What do the lines say from the start of the entries through the one containing "2, :], rstd, ALU.mult).then_inc(pj_read, 1)"? Repeat them exactly.

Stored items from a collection
= Beginning of Section =

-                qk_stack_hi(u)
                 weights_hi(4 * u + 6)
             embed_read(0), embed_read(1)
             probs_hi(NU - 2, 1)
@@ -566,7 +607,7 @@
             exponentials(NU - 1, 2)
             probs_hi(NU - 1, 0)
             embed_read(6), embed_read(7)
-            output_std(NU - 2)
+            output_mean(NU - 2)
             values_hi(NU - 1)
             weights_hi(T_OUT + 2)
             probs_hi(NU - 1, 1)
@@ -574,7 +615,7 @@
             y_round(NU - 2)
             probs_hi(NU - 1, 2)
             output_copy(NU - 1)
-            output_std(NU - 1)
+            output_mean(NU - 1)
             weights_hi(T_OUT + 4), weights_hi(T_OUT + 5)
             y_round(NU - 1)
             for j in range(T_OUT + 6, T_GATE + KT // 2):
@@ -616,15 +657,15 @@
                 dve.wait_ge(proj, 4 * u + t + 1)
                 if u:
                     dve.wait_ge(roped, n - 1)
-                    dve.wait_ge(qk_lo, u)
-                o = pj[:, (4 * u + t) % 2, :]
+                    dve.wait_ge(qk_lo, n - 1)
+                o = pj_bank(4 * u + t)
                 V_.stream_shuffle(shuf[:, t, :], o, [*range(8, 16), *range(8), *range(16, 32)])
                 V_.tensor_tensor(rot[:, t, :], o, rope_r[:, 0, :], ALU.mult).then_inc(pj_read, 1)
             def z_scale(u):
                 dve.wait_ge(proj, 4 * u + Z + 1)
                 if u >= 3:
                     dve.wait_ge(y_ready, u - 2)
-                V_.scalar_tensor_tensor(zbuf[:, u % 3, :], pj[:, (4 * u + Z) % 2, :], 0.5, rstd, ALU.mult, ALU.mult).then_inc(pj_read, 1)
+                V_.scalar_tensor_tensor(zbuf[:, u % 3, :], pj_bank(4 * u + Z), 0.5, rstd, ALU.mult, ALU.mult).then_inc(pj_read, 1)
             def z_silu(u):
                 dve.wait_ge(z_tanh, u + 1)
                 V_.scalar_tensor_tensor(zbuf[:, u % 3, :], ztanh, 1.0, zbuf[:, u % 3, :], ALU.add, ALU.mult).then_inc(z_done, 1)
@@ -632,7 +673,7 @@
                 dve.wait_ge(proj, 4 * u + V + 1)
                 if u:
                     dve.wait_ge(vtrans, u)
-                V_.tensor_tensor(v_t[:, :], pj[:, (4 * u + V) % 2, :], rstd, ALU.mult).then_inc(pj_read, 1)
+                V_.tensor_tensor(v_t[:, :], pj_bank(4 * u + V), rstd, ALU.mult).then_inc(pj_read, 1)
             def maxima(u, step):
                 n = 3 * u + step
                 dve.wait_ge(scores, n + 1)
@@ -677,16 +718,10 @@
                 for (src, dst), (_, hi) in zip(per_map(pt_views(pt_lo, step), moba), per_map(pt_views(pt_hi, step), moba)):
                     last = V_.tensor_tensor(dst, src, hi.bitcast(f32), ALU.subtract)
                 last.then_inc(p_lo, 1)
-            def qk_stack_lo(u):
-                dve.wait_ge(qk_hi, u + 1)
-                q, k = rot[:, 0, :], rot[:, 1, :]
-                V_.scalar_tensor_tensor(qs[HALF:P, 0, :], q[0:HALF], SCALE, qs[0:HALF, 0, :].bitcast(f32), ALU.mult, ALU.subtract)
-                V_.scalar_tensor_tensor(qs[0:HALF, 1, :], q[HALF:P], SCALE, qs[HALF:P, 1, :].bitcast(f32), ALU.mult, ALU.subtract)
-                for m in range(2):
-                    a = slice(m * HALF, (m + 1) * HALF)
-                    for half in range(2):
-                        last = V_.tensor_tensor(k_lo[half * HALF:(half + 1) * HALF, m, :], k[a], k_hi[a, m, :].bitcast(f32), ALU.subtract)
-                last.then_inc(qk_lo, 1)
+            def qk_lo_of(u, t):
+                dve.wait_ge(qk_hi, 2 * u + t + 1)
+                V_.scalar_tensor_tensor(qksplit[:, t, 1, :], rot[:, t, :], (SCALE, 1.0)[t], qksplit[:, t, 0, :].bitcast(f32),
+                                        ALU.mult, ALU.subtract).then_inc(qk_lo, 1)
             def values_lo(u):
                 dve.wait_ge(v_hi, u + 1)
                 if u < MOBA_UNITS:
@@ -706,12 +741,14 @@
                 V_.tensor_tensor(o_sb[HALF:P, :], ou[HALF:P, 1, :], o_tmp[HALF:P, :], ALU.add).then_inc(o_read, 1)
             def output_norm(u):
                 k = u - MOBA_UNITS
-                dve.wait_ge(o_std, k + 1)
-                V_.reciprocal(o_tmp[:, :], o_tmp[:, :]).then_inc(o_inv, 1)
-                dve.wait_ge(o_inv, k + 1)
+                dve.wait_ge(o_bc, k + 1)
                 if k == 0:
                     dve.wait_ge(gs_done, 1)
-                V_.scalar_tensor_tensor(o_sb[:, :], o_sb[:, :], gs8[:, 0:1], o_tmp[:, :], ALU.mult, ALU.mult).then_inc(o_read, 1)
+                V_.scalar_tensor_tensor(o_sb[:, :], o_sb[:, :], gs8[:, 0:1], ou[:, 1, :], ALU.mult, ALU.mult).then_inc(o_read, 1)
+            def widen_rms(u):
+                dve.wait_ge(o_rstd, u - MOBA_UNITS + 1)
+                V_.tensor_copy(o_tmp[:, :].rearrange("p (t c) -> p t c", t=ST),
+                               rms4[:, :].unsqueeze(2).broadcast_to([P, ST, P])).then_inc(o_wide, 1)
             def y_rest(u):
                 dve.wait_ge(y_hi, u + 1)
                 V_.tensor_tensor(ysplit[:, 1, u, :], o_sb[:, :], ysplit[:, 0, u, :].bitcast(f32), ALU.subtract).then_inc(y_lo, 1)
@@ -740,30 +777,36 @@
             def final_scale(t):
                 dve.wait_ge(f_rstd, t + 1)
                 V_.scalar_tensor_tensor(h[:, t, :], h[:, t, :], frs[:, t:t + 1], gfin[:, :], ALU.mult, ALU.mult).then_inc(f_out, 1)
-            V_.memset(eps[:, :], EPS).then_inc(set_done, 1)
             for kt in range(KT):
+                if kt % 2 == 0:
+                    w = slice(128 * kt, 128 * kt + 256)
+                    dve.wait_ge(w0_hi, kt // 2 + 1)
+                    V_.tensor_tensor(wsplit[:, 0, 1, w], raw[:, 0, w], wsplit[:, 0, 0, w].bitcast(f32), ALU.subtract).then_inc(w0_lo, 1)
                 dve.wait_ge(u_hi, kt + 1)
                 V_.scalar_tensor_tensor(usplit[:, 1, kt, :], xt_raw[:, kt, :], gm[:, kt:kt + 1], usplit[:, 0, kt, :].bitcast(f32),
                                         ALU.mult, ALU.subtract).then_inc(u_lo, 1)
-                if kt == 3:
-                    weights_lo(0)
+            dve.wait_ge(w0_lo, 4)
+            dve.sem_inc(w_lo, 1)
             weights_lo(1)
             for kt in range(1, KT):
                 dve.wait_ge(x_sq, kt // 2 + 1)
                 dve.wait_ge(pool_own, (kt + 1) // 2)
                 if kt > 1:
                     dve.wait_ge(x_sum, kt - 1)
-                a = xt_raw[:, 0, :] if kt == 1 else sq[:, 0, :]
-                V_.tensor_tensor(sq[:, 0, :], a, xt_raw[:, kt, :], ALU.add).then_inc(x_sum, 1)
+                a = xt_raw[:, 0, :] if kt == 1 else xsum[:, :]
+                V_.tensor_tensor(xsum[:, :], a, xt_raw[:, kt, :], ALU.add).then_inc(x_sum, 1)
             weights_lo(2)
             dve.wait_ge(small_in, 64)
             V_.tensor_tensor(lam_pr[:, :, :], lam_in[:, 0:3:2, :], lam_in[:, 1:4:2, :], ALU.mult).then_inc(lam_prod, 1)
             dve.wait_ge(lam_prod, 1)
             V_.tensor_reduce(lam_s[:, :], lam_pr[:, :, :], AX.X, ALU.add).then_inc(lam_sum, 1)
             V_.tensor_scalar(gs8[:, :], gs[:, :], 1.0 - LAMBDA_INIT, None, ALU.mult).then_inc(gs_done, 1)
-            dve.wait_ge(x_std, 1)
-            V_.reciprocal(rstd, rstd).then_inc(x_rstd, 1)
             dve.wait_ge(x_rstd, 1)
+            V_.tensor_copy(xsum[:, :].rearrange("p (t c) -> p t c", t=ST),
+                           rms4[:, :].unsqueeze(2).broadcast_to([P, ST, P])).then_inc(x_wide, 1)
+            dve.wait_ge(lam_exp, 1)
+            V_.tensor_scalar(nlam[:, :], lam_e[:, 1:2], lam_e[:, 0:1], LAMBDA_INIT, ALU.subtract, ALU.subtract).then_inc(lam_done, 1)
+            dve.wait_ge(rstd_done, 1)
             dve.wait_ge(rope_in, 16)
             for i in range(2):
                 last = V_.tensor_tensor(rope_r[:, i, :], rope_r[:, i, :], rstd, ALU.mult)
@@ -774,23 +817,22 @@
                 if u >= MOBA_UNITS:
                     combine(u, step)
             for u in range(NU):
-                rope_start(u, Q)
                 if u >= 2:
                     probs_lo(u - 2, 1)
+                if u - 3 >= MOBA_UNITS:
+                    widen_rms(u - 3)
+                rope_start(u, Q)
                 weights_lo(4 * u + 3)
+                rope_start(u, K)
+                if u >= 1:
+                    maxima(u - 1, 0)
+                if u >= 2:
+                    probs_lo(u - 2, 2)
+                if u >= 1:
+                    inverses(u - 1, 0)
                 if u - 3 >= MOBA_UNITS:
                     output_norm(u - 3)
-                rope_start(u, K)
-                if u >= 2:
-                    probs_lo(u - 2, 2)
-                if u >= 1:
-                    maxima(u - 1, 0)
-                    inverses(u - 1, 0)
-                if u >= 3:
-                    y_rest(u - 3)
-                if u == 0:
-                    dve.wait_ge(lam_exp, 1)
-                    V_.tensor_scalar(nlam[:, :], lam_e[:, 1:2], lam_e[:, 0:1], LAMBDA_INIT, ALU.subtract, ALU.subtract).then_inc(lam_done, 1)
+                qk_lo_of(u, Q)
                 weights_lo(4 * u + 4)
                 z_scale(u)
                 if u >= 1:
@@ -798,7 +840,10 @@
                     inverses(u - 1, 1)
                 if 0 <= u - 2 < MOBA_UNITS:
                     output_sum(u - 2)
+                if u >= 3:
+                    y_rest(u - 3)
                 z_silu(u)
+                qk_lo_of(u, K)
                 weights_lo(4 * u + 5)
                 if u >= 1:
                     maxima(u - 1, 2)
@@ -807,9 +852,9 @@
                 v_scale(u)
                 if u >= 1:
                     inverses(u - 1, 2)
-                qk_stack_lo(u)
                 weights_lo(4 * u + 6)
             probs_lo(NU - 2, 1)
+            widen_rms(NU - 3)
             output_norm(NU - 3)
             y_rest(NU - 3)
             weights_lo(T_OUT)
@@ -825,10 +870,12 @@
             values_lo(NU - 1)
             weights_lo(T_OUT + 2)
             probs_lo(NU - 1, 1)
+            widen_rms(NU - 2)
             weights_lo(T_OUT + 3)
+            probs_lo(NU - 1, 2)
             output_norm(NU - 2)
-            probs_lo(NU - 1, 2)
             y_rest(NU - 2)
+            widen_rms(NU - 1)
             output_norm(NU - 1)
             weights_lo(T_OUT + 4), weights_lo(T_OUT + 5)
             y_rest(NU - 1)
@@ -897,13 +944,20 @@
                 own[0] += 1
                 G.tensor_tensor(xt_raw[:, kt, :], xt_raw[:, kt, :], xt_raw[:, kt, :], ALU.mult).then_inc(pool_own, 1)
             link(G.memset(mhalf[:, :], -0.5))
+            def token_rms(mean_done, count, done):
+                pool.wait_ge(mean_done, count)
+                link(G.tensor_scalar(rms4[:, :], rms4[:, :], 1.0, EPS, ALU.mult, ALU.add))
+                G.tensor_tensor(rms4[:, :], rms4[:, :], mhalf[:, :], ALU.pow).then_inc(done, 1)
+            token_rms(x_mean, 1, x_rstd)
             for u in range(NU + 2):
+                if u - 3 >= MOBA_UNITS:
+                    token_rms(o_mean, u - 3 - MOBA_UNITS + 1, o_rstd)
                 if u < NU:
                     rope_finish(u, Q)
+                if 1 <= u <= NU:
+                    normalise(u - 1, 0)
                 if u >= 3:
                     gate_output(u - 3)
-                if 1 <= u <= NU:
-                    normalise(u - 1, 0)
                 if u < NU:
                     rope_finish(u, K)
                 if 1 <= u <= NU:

= End of Section =

* ANSWER SECTION
-                qk_stack_hi(u)
                 weights_hi(4 * u + 6)
             embed_read(0), embed_read(1)
             probs_hi(NU - 2, 1)
@@ -566,7 +607,7 @@
             exponentials(NU - 1, 2)
             probs_hi(NU - 1, 0)
             embed_read(6), embed_read(7)
-            output_std(NU - 2)
+            output_mean(NU - 2)
             values_hi(NU - 1)
             weights_hi(T_OUT + 2)
             probs_hi(NU - 1, 1)
@@ -574,7 +615,7 @@
             y_round(NU - 2)
             probs_hi(NU - 1, 2)
             output_copy(NU - 1)
-            output_std(NU - 1)
+            output_mean(NU - 1)
             weights_hi(T_OUT + 4), weights_hi(T_OUT + 5)
             y_round(NU - 1)
             for j in range(T_OUT + 6, T_GATE + KT // 2):
@@ -616,15 +657,15 @@
                 dve.wait_ge(proj, 4 * u + t + 1)
                 if u:
                     dve.wait_ge(roped, n - 1)
-                    dve.wait_ge(qk_lo, u)
-                o = pj[:, (4 * u + t) % 2, :]
+                    dve.wait_ge(qk_lo, n - 1)
+                o = pj_bank(4 * u + t)
                 V_.stream_shuffle(shuf[:, t, :], o, [*range(8, 16), *range(8), *range(16, 32)])
                 V_.tensor_tensor(rot[:, t, :], o, rope_r[:, 0, :], ALU.mult).then_inc(pj_read, 1)
             def z_scale(u):
                 dve.wait_ge(proj, 4 * u + Z + 1)
                 if u >= 3:
                     dve.wait_ge(y_ready, u - 2)
-                V_.scalar_tensor_tensor(zbuf[:, u % 3, :], pj[:, (4 * u + Z) % 2, :], 0.5, rstd, ALU.mult, ALU.mult).then_inc(pj_read, 1)
+                V_.scalar_tensor_tensor(zbuf[:, u % 3, :], pj_bank(4 * u + Z), 0.5, rstd, ALU.mult, ALU.mult).then_inc(pj_read, 1)
             def z_silu(u):
                 dve.wait_ge(z_tanh, u + 1)
                 V_.scalar_tensor_tensor(zbuf[:, u % 3, :], ztanh, 1.0, zbuf[:, u % 3, :], ALU.add, ALU.mult).then_inc(z_done, 1)
@@ -632,7 +673,7 @@
                 dve.wait_ge(proj, 4 * u + V + 1)
                 if u:
                     dve.wait_ge(vtrans, u)
-                V_.tensor_tensor(v_t[:, :], pj[:, (4 * u + V) % 2, :], rstd, ALU.mult).then_inc(pj_read, 1)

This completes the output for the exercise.